* **What needs to be done**: Counting only lines that contain the string "shifts", how many are there in the data? Say the number alone.

*** Supplied records ***

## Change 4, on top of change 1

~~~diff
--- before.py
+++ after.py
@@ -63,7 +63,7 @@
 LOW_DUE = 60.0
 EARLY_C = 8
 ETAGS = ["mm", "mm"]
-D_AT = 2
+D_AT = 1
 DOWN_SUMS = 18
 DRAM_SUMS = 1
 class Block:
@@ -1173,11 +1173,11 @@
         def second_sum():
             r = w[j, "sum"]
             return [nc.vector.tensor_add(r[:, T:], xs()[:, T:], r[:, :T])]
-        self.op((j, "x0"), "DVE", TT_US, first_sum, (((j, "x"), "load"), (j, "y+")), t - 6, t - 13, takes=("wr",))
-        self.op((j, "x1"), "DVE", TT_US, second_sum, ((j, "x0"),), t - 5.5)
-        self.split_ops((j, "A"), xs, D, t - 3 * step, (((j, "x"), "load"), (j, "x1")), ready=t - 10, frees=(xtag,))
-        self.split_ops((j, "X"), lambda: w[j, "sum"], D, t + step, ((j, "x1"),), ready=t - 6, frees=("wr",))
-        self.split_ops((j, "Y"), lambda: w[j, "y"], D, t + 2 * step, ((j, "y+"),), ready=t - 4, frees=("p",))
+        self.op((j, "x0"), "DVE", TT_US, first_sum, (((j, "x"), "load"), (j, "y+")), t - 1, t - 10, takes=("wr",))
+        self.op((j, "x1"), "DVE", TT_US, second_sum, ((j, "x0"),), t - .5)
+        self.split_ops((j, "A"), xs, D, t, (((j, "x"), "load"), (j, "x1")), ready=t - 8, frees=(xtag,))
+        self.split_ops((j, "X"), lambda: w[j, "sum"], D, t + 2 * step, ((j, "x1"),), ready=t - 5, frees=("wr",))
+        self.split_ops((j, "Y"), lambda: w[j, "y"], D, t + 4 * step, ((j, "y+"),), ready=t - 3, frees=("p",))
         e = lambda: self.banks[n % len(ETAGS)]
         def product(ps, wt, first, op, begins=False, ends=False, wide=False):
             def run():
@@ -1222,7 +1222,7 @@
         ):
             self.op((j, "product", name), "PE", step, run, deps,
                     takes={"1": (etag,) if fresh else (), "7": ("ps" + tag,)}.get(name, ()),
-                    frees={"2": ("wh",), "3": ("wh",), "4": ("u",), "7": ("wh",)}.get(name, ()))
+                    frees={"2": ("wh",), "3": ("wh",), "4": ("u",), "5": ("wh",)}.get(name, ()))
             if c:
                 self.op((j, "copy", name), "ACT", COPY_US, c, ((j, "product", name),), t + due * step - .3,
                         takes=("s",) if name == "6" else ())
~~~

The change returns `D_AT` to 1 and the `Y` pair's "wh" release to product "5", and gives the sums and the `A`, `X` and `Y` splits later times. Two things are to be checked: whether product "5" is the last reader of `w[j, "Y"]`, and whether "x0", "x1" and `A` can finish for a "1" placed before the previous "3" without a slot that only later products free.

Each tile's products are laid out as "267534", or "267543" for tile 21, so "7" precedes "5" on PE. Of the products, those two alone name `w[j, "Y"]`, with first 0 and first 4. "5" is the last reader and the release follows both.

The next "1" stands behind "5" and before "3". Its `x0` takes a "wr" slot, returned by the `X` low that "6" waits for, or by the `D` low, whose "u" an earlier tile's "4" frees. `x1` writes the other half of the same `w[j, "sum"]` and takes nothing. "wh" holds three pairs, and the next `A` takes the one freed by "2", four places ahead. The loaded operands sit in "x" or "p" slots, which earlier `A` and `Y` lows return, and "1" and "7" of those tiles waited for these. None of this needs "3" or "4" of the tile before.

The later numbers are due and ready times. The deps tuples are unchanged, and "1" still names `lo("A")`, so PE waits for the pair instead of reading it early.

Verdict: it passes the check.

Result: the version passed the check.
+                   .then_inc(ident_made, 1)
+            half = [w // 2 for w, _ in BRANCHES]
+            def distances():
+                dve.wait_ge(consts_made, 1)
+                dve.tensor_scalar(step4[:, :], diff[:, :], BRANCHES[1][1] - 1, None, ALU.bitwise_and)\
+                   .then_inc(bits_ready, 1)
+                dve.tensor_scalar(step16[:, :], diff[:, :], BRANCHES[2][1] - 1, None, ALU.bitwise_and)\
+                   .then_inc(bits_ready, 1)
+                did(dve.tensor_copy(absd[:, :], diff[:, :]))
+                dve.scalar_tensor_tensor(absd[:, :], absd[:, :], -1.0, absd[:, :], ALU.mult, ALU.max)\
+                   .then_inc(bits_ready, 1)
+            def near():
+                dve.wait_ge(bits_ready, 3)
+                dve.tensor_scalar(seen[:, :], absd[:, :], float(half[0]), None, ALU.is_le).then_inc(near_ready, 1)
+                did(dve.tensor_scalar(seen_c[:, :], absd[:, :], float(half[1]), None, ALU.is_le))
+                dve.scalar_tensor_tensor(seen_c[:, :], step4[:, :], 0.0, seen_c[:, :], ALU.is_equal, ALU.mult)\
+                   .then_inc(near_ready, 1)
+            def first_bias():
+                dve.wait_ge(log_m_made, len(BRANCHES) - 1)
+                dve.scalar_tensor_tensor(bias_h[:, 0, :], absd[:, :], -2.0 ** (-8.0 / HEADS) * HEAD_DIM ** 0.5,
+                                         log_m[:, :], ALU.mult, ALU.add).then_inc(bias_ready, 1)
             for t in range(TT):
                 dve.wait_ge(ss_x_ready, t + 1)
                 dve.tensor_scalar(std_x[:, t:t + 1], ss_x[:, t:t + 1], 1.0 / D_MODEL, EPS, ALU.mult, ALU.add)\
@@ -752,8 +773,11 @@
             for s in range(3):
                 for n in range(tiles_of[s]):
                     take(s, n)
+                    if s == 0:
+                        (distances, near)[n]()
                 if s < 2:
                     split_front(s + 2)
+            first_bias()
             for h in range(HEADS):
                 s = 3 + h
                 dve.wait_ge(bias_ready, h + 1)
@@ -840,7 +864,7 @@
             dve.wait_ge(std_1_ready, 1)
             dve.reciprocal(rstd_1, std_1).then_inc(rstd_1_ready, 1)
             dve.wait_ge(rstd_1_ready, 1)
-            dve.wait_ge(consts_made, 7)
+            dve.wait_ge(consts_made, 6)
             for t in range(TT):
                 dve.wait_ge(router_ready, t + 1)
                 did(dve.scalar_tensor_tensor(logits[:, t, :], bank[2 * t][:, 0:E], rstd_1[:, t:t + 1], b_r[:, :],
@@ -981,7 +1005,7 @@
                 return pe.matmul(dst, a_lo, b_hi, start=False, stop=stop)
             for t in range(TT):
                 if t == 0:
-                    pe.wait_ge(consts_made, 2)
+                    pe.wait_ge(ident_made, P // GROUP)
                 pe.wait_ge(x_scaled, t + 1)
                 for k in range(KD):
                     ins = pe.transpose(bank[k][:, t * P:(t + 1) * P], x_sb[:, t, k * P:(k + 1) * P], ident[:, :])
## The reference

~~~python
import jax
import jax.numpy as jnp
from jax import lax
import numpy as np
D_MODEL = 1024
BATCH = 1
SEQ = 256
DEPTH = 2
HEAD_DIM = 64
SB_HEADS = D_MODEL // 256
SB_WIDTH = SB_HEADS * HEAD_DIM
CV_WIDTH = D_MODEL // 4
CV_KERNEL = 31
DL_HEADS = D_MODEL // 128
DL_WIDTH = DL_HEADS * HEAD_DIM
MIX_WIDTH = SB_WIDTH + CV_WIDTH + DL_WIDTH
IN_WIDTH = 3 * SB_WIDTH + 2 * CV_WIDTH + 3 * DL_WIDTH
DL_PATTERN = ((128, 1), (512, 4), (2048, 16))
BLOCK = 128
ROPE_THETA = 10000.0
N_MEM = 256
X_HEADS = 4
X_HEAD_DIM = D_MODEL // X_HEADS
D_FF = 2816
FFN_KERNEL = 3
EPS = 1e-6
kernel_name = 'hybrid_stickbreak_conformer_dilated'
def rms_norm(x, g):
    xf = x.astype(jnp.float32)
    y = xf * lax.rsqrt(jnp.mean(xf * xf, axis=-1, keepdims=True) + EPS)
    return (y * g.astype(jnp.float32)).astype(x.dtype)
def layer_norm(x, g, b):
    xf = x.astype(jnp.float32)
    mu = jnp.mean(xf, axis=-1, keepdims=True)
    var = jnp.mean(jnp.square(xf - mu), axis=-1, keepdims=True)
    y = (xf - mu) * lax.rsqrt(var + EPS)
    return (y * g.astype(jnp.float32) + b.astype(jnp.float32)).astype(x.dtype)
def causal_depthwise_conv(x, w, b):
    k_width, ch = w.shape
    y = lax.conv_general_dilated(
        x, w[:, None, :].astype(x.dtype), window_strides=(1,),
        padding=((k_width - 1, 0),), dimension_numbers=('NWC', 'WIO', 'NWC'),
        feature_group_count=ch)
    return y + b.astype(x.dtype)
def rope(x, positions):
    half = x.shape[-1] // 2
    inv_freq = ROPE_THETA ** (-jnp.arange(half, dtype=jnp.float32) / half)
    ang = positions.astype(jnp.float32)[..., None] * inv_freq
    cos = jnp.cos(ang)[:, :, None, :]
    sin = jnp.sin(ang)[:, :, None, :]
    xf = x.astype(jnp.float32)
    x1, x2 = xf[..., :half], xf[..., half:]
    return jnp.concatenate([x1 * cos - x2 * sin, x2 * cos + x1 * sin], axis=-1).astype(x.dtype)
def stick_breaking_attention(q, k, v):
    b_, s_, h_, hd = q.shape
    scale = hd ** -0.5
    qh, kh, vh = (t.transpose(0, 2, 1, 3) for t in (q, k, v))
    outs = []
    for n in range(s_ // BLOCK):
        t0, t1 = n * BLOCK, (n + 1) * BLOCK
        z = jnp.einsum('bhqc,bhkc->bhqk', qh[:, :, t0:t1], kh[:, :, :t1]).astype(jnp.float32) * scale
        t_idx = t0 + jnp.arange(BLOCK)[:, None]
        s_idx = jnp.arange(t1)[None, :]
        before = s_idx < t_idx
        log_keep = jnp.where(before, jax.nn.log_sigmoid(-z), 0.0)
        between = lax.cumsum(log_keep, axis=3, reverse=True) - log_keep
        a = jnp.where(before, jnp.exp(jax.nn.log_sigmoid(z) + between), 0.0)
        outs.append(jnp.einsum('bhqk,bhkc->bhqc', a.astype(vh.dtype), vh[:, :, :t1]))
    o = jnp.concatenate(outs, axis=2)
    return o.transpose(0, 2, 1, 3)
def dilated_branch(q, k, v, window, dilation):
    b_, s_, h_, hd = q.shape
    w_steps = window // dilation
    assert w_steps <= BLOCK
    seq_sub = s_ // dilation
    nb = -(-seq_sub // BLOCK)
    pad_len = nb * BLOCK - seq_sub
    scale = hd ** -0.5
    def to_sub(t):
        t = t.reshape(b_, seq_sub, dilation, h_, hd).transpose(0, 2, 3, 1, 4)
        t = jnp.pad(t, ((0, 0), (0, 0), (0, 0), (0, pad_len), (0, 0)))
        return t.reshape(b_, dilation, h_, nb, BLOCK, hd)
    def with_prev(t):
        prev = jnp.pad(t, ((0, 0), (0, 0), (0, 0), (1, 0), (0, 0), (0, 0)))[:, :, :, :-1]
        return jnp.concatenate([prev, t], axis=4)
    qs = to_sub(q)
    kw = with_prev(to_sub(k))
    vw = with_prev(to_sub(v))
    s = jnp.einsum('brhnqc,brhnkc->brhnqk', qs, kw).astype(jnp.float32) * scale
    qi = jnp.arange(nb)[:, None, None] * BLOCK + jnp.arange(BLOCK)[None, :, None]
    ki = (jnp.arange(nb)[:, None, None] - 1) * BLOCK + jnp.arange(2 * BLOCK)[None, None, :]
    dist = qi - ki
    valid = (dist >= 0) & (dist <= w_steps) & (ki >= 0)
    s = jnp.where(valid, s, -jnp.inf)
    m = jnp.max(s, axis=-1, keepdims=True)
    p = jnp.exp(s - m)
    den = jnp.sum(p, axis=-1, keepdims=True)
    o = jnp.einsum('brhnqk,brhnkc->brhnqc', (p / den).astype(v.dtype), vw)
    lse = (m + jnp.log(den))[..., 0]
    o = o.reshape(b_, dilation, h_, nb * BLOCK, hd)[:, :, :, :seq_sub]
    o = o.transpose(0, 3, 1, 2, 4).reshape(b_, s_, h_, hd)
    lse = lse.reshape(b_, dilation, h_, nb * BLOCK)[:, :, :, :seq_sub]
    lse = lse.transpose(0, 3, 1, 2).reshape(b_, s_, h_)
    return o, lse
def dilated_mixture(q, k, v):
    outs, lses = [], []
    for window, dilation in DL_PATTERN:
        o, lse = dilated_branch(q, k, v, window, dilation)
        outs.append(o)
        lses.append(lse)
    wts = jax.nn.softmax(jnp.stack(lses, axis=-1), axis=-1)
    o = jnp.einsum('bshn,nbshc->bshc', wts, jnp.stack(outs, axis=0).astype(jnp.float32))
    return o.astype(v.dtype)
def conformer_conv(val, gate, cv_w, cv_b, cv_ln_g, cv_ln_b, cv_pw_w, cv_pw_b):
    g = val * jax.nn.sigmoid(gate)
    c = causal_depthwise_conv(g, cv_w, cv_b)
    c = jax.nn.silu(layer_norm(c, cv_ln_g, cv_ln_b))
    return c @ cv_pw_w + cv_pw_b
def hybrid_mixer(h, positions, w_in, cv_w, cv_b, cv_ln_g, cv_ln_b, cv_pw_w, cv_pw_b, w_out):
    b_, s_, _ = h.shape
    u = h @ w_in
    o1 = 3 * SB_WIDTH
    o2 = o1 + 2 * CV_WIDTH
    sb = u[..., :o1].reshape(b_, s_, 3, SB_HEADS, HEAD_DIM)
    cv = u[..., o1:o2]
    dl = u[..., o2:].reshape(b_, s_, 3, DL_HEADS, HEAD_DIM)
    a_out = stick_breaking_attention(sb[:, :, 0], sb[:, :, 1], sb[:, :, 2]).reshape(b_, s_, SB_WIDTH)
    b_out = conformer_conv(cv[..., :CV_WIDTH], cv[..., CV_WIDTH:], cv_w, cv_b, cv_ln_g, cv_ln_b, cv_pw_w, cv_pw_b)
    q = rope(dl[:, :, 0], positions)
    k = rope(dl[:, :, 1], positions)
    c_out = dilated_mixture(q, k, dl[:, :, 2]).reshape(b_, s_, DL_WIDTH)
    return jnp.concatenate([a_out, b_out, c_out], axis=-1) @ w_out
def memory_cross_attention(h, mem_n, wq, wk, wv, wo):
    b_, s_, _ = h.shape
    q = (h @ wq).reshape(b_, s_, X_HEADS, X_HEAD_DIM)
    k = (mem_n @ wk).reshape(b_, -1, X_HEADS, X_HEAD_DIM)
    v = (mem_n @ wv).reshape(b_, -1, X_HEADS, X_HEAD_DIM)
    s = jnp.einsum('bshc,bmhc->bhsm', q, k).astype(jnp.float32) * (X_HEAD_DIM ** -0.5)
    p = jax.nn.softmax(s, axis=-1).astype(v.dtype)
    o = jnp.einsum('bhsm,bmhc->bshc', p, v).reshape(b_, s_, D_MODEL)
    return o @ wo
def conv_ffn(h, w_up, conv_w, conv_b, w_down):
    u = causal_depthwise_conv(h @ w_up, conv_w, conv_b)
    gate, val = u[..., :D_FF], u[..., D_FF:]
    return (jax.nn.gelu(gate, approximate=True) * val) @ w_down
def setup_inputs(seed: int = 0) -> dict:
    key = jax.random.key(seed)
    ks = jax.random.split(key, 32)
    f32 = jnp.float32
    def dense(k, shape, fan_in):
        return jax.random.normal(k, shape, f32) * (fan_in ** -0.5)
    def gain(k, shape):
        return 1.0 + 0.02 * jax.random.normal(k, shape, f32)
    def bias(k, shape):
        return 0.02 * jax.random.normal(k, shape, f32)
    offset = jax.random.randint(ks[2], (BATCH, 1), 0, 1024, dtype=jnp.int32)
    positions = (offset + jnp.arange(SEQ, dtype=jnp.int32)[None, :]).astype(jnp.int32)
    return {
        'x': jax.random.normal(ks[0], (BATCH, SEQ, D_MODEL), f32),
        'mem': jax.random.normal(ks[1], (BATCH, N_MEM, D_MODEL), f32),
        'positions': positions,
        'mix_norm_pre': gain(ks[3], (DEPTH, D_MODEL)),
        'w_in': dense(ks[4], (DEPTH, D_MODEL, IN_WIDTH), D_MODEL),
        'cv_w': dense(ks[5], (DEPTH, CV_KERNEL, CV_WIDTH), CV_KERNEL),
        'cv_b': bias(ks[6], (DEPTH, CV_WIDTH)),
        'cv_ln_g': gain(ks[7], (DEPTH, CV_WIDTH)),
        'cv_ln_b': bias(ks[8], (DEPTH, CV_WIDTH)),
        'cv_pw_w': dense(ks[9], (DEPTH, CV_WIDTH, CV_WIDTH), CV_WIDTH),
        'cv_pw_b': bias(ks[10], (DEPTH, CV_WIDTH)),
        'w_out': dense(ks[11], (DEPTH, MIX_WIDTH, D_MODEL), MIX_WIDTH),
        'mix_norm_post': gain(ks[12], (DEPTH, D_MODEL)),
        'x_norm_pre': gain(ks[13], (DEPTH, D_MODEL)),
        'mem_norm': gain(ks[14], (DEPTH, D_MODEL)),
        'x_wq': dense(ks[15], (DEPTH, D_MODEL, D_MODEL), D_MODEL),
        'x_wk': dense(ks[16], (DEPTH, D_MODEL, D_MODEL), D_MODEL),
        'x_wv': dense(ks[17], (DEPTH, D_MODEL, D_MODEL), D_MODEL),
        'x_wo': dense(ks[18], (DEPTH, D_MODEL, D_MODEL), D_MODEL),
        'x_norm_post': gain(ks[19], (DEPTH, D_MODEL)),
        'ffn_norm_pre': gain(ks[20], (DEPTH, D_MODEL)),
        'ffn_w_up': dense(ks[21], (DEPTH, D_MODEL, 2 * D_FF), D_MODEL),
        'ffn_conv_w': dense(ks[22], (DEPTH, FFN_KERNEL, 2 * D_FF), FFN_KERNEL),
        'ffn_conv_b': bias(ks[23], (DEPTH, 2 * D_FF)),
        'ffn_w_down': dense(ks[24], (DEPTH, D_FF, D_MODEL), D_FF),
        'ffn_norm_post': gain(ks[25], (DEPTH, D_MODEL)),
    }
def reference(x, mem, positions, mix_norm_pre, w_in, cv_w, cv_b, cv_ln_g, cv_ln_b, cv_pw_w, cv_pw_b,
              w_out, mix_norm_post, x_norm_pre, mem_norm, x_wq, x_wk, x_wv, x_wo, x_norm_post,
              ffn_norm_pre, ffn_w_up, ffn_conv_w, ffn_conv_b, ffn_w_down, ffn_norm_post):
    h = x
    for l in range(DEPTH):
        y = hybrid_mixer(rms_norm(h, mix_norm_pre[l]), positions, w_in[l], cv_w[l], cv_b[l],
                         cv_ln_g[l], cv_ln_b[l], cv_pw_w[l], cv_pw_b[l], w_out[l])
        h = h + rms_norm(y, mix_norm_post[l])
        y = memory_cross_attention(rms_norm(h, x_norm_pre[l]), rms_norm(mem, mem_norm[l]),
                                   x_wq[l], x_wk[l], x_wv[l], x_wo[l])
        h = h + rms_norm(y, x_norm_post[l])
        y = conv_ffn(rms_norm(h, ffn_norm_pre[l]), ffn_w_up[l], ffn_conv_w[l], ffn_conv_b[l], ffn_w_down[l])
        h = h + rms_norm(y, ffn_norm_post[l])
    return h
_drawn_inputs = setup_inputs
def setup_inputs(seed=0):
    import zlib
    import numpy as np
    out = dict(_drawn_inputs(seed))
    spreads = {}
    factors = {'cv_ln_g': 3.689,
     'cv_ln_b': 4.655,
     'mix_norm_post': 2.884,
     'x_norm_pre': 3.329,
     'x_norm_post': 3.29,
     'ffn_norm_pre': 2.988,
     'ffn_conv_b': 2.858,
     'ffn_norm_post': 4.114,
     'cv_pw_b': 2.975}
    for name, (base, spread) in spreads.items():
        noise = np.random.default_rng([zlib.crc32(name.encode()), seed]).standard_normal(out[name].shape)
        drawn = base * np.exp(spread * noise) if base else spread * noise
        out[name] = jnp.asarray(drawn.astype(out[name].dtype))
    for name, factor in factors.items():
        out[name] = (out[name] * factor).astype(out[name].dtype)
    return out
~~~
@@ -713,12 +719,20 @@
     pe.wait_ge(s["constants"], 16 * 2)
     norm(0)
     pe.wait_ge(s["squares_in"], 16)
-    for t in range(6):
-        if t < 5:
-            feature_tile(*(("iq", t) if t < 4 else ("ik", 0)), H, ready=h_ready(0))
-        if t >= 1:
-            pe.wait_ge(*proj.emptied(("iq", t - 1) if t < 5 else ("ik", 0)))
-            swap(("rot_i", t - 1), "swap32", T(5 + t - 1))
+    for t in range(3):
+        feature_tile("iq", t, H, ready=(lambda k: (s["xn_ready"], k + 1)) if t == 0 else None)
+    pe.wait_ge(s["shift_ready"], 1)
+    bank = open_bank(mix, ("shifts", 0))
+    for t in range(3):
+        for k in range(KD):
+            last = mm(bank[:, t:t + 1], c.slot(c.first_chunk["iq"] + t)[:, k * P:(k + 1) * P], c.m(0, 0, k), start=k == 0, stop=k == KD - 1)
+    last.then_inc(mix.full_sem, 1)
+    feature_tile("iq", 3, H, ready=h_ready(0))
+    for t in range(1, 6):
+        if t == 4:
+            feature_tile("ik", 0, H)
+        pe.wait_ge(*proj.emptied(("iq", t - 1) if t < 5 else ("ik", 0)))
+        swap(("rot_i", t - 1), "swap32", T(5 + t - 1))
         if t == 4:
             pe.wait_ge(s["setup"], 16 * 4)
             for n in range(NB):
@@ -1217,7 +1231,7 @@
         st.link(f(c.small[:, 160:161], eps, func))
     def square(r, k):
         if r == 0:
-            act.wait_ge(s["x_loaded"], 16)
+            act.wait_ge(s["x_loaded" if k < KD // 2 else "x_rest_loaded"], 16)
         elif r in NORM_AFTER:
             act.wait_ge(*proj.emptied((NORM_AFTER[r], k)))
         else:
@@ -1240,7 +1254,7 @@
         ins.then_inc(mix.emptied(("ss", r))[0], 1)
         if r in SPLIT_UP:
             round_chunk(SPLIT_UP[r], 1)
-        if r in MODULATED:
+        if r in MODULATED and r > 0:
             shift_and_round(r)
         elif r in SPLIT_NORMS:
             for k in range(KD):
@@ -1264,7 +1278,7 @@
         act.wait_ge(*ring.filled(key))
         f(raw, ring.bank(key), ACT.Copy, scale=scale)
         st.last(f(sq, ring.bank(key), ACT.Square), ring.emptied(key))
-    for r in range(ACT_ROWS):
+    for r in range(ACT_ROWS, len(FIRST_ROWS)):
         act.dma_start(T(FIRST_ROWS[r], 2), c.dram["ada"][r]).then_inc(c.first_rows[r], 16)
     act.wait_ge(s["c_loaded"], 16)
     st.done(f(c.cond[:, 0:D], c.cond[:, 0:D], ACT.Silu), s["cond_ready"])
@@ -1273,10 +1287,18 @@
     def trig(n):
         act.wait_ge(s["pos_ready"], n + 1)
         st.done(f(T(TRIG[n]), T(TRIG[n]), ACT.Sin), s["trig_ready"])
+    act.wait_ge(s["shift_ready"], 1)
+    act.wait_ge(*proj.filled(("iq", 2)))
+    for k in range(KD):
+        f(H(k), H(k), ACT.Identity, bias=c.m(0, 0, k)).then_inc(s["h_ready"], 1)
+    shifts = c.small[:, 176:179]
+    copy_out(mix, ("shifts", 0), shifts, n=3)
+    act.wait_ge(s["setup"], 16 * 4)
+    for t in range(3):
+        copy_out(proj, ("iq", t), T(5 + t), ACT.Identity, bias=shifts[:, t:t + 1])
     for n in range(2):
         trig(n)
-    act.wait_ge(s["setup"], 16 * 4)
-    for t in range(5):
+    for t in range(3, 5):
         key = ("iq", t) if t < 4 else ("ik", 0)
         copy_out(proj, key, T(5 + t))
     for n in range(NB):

***

* **Output of the exercise**: 4